EXERCISE
Check each line of the material, and show the ones that include the word "more".

DATA SHOWN
────────────────────────────────────────

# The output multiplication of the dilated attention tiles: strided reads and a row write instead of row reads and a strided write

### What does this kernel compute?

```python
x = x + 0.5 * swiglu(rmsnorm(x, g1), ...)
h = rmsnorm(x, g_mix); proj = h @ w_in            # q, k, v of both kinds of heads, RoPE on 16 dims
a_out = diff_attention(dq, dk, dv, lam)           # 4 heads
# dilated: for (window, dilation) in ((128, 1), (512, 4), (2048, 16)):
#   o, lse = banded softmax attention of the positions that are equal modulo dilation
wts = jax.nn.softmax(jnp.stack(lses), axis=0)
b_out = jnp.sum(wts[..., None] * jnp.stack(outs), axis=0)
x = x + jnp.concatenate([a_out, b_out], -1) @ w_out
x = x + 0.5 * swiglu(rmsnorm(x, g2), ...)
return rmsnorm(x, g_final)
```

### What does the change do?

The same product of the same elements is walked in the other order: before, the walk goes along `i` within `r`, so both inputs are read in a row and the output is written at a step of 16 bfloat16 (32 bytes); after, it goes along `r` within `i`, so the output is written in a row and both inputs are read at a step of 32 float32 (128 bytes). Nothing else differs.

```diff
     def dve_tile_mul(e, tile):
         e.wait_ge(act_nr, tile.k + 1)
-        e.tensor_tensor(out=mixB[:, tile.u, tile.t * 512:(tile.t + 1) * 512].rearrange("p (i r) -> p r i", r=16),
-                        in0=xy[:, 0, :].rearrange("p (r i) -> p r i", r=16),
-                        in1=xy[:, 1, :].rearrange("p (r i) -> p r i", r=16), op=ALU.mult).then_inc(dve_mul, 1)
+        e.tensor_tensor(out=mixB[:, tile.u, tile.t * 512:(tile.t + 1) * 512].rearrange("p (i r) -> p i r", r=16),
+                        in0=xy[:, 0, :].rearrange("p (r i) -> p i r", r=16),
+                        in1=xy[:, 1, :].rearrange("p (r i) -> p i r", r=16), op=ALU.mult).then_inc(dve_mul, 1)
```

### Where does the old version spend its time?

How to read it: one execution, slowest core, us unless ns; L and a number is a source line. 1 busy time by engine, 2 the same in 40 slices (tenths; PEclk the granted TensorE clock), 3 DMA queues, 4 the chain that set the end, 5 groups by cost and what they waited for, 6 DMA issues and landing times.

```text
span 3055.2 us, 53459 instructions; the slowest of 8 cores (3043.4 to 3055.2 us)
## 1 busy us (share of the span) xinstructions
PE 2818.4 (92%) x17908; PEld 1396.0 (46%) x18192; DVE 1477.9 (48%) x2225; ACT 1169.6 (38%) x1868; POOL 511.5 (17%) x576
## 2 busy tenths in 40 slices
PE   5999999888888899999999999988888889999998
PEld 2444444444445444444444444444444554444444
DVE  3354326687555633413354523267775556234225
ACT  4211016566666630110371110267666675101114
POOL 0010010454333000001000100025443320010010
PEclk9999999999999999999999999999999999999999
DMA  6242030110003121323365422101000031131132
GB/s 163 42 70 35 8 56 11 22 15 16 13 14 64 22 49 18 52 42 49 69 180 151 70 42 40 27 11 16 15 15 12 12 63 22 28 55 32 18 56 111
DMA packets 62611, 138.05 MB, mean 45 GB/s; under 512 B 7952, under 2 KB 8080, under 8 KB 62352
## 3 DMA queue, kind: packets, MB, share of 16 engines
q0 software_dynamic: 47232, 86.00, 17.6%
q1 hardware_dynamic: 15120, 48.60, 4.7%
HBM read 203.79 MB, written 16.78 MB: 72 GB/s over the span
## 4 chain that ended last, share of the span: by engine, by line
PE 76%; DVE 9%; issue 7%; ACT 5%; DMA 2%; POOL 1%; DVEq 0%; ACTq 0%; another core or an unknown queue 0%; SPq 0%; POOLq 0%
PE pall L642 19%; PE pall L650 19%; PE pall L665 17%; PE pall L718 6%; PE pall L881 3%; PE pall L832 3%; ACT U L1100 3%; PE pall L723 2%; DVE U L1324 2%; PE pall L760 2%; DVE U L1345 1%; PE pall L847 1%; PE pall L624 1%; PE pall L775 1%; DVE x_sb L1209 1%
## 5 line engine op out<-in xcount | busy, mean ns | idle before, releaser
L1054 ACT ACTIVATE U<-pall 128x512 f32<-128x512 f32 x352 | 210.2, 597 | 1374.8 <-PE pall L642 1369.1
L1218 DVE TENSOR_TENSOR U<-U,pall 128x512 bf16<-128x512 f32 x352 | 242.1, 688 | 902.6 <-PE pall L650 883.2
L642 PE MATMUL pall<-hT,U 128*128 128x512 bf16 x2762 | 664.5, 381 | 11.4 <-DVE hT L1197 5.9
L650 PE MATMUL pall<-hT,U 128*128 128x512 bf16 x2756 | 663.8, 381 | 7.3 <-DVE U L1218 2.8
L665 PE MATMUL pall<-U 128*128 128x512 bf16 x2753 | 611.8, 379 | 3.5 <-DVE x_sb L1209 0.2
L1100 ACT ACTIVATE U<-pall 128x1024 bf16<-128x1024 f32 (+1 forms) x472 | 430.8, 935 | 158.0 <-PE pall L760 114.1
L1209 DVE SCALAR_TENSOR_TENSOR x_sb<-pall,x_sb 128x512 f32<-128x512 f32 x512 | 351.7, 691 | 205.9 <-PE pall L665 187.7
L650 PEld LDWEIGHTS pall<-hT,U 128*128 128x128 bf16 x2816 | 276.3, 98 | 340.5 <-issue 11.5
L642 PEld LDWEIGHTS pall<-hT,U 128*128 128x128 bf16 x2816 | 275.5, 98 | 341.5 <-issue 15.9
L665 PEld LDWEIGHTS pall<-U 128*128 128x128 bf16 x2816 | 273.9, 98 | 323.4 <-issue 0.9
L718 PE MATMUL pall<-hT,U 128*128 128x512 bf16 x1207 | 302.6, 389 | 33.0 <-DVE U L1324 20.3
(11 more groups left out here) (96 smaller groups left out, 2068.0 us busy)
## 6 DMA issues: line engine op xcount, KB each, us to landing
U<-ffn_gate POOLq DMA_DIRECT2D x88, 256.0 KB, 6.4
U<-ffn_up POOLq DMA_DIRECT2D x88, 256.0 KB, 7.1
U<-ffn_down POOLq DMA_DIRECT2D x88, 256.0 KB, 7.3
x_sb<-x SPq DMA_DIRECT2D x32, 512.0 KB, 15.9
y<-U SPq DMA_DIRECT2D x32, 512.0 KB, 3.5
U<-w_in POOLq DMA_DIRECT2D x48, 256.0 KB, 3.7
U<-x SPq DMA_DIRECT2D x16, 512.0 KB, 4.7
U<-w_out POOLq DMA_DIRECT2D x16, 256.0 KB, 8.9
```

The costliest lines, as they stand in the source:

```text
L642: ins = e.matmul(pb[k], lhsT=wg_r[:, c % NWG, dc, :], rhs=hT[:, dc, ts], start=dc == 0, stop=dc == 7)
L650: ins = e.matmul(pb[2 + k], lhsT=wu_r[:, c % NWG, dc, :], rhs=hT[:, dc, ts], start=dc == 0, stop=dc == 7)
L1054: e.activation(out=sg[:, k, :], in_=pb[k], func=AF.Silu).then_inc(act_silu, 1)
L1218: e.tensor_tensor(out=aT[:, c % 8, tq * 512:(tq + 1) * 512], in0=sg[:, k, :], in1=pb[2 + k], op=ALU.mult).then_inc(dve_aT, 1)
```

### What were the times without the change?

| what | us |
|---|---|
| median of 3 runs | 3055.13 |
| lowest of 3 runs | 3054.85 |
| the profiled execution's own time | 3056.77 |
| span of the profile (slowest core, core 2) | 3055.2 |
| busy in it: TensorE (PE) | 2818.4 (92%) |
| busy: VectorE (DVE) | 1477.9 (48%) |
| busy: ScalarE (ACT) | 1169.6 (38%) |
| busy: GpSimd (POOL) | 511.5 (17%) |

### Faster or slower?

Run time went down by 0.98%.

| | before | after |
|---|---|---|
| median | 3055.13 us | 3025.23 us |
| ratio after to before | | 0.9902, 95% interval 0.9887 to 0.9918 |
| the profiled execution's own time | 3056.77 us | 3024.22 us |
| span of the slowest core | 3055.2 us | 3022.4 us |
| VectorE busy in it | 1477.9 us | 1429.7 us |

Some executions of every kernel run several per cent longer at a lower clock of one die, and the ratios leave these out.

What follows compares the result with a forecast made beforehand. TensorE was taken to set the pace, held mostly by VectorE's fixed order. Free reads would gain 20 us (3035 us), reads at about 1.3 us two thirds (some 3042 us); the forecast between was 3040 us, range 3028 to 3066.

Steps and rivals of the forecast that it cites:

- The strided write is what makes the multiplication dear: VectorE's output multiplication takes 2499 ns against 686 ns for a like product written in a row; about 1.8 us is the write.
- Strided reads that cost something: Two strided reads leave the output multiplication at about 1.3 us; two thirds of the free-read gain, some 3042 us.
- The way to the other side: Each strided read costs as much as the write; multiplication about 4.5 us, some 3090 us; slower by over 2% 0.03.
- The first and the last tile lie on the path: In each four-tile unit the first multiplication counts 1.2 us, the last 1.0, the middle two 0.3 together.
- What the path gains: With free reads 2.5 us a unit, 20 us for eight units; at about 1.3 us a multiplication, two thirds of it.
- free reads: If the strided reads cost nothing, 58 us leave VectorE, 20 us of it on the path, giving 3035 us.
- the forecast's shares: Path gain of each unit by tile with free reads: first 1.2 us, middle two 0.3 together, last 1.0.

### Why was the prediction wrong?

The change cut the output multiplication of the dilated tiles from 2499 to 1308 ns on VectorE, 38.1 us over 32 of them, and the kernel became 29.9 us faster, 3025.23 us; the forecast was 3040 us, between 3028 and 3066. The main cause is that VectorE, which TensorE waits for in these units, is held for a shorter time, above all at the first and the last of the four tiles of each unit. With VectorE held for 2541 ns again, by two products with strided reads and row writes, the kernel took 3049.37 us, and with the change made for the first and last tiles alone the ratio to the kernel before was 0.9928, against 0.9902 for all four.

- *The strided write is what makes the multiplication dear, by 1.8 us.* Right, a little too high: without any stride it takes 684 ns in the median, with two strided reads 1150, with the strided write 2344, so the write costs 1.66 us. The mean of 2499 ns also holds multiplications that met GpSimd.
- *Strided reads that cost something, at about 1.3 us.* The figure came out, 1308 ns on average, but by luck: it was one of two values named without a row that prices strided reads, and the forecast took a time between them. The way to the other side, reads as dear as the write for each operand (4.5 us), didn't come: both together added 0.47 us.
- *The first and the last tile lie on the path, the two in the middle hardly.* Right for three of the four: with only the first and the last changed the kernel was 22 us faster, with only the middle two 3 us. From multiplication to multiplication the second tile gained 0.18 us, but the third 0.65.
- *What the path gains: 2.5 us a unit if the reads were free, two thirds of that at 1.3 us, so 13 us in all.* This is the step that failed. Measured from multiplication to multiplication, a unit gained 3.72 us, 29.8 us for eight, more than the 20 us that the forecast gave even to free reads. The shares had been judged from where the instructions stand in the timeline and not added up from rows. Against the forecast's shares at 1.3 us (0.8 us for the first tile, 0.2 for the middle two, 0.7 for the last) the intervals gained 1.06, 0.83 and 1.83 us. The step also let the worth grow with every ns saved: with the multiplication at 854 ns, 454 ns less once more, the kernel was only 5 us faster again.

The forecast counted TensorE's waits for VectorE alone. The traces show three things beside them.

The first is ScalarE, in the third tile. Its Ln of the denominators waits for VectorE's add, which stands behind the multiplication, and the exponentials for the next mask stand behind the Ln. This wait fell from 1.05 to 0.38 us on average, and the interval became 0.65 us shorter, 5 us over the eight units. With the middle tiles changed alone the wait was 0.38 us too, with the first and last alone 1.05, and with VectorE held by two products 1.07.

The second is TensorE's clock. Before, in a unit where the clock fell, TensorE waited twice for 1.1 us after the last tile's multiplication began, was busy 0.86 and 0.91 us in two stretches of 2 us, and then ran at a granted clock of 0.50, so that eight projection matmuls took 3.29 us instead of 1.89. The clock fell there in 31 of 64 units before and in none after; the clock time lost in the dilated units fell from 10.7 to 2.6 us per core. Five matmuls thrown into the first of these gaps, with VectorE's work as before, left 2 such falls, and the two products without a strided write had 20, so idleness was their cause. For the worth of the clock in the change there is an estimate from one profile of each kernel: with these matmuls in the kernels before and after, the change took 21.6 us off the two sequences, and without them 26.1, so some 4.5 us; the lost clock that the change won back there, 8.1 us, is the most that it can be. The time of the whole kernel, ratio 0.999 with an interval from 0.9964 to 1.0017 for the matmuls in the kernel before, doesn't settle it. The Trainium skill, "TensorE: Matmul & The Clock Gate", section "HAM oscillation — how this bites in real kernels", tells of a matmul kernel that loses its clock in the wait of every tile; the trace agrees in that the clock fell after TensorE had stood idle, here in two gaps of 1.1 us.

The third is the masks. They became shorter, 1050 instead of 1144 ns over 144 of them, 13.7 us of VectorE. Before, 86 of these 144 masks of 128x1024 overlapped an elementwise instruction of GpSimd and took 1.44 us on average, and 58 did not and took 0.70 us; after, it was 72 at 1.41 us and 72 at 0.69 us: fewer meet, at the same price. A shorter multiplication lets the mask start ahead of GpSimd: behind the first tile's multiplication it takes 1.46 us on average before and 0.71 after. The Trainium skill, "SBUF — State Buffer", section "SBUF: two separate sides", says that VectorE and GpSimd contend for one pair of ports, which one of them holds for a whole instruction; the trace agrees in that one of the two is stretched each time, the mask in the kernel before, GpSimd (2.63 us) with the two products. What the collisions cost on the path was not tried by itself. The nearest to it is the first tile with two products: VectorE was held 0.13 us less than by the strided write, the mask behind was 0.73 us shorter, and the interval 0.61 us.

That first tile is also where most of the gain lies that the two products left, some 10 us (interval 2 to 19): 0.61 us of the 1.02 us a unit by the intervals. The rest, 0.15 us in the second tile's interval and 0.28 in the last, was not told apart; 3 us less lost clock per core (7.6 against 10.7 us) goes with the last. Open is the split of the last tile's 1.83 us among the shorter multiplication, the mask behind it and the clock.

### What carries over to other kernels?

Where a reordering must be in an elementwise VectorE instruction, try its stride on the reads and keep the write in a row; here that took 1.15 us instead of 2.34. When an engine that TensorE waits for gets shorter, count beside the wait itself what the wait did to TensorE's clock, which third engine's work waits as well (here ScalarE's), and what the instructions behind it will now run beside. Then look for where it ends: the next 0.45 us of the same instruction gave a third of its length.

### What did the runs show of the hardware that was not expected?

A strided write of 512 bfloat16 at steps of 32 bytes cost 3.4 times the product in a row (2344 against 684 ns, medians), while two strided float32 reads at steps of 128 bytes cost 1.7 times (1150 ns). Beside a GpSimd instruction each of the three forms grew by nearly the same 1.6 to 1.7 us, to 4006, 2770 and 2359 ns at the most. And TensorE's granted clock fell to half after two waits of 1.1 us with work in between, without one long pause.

────────────────────────────────────────

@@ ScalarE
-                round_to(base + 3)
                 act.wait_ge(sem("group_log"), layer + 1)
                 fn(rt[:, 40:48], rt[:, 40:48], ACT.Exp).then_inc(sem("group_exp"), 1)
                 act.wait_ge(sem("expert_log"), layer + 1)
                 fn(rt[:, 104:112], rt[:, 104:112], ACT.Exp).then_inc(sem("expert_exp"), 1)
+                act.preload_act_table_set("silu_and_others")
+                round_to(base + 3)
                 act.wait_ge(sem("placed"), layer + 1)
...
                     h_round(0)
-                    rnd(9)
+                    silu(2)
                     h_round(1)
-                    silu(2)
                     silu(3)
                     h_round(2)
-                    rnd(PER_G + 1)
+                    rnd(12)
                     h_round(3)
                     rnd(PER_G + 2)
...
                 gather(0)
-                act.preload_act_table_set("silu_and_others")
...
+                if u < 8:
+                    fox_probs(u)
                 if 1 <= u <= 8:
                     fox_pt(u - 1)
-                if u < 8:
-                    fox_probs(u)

────────────────────────────────────────

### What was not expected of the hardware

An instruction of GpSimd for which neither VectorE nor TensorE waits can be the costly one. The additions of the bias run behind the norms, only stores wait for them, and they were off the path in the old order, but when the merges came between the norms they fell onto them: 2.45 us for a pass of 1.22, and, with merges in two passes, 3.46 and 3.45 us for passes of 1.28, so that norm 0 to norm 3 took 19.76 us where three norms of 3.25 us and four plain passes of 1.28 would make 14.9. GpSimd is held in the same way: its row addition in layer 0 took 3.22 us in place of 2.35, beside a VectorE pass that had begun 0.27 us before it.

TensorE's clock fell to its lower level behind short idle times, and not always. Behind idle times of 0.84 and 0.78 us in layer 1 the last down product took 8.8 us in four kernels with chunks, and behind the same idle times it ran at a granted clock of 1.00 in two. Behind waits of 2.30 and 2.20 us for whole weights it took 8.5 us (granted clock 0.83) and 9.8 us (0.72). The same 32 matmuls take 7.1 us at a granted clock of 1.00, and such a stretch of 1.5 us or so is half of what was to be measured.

────────────────────────────────────────

REPLY
(11 more groups left out here) (96 smaller groups left out, 2068.0 us busy)
- *What the path gains: 2.5 us a unit if the reads were free, two thirds of that at 1.3 us, so 13 us in all.* This is the step that failed. Measured from multiplication to multiplication, a unit gained 3.72 us, 29.8 us for eight, more than the 20 us that the forecast gave even to free reads. The shares had been judged from where the instructions stand in the timeline and not added up from rows. Against the forecast's shares at 1.3 us (0.8 us for the first tile, 0.2 for the middle two, 0.7 for the last) the intervals gained 1.06, 0.83 and 1.83 us. The step also let the worth grow with every ns saved: with the multiplication at 854 ns, 454 ns less once more, the kernel was only 5 us faster again.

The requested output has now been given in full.